● WHAT NEEDS TO BE DONE
Where in the data does the word "Closed" appear? Find those lines and copy them.

Records from a collection
*** Block opens ***
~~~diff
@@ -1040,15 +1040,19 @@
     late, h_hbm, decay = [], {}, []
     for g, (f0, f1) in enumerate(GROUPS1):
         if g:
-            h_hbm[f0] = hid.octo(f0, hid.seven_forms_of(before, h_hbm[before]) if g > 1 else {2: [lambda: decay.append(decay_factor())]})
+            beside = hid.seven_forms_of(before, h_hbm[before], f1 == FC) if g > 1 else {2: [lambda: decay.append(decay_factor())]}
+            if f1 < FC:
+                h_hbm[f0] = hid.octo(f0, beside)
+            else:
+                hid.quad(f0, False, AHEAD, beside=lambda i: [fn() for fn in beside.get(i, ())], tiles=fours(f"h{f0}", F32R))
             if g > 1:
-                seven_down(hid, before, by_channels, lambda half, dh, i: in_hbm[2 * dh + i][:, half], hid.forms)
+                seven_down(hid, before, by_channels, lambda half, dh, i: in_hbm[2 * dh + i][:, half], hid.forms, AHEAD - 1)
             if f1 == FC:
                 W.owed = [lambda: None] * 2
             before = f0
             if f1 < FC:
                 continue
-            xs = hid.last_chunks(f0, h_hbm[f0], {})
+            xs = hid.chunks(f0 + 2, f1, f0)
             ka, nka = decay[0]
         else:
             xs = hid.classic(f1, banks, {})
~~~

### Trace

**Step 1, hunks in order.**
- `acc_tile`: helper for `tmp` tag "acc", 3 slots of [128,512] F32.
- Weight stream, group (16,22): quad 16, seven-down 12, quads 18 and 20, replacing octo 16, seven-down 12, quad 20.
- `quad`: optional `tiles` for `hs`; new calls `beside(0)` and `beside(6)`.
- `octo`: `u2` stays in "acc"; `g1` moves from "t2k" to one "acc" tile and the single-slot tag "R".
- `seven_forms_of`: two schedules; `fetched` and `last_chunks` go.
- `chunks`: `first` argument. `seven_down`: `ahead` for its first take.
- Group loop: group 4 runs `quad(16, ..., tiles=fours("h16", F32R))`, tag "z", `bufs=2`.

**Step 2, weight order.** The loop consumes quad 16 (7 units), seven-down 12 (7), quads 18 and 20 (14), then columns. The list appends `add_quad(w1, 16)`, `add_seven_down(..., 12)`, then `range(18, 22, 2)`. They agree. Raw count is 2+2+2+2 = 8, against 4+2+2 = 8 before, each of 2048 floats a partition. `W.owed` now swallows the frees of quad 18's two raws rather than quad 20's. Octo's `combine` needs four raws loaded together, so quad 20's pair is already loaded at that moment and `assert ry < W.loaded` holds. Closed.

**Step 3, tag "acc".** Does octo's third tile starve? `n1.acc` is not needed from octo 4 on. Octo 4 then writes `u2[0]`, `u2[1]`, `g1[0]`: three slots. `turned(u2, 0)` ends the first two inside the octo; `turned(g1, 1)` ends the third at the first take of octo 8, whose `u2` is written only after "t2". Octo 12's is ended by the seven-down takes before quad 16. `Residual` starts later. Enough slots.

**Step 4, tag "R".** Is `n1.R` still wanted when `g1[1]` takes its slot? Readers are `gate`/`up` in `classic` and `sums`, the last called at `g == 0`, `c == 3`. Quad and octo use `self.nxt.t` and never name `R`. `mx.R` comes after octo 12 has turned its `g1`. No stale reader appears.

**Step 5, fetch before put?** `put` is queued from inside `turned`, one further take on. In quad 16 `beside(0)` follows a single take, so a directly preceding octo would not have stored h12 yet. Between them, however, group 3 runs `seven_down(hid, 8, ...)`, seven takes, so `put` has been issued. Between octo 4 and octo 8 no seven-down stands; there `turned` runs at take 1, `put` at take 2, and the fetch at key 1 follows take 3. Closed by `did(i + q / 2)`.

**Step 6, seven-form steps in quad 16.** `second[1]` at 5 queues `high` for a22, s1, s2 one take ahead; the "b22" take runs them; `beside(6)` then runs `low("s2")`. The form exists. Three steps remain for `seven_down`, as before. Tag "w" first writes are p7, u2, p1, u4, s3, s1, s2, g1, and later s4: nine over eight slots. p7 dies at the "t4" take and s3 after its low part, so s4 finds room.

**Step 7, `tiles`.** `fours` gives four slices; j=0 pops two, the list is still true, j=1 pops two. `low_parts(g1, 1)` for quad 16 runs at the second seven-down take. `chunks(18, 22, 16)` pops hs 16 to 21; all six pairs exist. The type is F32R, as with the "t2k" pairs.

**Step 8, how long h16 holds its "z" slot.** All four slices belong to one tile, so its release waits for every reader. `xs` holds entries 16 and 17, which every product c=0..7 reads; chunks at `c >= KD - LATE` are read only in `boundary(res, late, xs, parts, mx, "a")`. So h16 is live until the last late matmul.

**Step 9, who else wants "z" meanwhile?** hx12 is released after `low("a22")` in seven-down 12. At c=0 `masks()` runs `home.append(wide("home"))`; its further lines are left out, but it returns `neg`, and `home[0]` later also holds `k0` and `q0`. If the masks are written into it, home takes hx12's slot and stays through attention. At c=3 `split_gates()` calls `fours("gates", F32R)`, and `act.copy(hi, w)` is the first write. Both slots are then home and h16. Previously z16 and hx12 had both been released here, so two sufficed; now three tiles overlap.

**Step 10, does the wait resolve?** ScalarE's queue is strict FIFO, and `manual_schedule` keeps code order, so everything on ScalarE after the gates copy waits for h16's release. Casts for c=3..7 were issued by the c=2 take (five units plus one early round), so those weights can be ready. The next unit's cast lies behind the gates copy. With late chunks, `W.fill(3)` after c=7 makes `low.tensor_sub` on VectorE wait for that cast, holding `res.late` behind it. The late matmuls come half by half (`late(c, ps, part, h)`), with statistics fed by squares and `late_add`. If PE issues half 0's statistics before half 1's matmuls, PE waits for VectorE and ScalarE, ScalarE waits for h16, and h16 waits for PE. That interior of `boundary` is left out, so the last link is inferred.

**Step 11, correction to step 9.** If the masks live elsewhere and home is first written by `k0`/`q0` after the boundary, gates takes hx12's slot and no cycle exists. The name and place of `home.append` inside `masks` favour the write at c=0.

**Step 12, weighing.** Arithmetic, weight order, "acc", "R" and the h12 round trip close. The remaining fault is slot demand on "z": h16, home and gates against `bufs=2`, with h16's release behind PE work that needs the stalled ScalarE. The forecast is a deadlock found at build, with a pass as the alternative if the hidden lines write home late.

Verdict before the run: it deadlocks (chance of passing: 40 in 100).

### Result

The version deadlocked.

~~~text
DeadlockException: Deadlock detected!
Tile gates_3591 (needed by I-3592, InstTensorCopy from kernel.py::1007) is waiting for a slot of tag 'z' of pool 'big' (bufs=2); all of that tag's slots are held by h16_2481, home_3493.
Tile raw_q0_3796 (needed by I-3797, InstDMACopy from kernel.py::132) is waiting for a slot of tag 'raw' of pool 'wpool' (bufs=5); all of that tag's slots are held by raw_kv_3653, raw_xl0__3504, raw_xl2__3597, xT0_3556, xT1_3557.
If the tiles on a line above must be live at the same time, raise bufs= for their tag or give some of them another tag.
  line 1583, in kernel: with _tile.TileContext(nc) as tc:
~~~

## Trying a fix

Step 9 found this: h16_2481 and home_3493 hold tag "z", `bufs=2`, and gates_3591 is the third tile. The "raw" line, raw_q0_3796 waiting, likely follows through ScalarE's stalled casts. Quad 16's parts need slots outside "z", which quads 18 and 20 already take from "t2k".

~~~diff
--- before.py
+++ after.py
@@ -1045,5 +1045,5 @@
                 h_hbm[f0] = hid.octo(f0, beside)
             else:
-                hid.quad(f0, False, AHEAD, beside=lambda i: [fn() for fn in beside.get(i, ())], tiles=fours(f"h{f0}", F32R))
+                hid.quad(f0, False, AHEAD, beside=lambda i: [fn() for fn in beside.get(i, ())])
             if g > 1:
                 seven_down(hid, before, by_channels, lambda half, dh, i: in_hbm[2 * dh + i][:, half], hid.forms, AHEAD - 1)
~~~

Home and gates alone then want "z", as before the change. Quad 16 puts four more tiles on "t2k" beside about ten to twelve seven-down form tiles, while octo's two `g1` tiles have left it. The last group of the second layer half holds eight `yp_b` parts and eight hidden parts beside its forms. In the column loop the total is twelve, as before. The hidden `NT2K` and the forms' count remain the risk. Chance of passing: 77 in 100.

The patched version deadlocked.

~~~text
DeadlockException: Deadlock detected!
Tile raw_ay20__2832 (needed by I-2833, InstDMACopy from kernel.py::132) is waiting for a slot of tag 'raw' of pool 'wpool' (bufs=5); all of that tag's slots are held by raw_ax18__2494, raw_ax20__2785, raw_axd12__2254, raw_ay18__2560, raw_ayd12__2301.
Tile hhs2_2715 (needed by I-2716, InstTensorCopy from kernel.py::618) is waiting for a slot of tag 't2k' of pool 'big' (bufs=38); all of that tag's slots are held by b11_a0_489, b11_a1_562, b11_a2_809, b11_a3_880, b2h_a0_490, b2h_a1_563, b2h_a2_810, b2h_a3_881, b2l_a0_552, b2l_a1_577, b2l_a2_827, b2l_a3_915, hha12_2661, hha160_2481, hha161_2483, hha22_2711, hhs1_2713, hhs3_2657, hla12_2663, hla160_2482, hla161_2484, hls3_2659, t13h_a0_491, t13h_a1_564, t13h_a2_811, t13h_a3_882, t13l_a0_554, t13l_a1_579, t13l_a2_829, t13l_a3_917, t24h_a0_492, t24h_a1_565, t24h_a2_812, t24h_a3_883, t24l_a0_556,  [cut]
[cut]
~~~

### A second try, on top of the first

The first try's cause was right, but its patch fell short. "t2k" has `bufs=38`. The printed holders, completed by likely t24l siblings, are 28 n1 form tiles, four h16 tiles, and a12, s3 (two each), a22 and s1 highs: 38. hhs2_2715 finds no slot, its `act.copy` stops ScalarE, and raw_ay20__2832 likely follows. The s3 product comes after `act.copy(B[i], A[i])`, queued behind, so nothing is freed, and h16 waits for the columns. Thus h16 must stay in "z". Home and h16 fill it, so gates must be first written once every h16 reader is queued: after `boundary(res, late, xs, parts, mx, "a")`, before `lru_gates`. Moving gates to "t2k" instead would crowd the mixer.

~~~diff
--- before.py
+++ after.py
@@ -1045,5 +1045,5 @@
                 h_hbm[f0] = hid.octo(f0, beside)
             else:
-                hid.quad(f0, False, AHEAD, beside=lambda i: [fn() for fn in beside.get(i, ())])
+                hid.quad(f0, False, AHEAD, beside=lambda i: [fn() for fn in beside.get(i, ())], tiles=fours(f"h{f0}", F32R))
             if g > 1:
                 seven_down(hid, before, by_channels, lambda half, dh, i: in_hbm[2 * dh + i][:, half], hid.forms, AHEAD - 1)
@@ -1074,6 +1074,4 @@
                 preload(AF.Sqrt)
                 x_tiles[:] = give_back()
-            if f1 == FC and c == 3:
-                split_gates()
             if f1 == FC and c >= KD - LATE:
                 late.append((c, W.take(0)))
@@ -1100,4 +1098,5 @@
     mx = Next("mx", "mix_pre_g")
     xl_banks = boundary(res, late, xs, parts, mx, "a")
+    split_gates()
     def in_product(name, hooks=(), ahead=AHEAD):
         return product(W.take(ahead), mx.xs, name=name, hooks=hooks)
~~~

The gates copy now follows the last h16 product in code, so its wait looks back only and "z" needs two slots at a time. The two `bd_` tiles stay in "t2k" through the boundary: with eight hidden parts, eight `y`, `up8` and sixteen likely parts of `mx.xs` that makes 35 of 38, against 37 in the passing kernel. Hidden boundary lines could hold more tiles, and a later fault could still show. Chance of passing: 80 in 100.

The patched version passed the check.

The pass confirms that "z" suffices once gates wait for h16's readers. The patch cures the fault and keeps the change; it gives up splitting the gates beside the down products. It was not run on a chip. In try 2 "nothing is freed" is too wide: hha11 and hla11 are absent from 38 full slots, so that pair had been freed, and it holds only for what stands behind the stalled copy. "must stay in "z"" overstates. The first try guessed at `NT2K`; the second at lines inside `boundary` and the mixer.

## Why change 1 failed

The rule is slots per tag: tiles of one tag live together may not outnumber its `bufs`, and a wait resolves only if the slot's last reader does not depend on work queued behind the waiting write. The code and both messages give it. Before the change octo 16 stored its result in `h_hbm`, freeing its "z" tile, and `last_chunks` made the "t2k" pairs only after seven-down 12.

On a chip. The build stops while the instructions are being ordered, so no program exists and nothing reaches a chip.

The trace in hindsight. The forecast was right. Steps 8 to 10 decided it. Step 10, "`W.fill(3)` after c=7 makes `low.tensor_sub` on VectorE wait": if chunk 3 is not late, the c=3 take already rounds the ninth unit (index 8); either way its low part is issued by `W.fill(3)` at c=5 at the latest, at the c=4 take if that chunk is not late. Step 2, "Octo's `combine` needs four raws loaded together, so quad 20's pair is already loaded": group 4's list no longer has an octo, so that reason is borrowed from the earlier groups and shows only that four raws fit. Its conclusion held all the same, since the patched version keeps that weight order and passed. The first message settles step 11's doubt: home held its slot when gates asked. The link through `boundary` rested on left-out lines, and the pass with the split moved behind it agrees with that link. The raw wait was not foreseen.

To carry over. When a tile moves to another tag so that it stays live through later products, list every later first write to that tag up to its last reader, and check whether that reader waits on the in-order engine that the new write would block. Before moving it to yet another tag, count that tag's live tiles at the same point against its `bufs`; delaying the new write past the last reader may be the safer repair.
*** Block closes ***
● YOUR SOLUTION
**Step 2, weight order.** The loop consumes quad 16 (7 units), seven-down 12 (7), quads 18 and 20 (14), then columns. The list appends `add_quad(w1, 16)`, `add_seven_down(..., 12)`, then `range(18, 22, 2)`. They agree. Raw count is 2+2+2+2 = 8, against 4+2+2 = 8 before, each of 2048 floats a partition. `W.owed` now swallows the frees of quad 18's two raws rather than quad 20's. Octo's `combine` needs four raws loaded together, so quad 20's pair is already loaded at that moment and `assert ry < W.loaded` holds. Closed.
**Step 5, fetch before put?** `put` is queued from inside `turned`, one further take on. In quad 16 `beside(0)` follows a single take, so a directly preceding octo would not have stored h12 yet. Between them, however, group 3 runs `seven_down(hid, 8, ...)`, seven takes, so `put` has been issued. Between octo 4 and octo 8 no seven-down stands; there `turned` runs at take 1, `put` at take 2, and the fetch at key 1 follows take 3. Closed by `did(i + q / 2)`.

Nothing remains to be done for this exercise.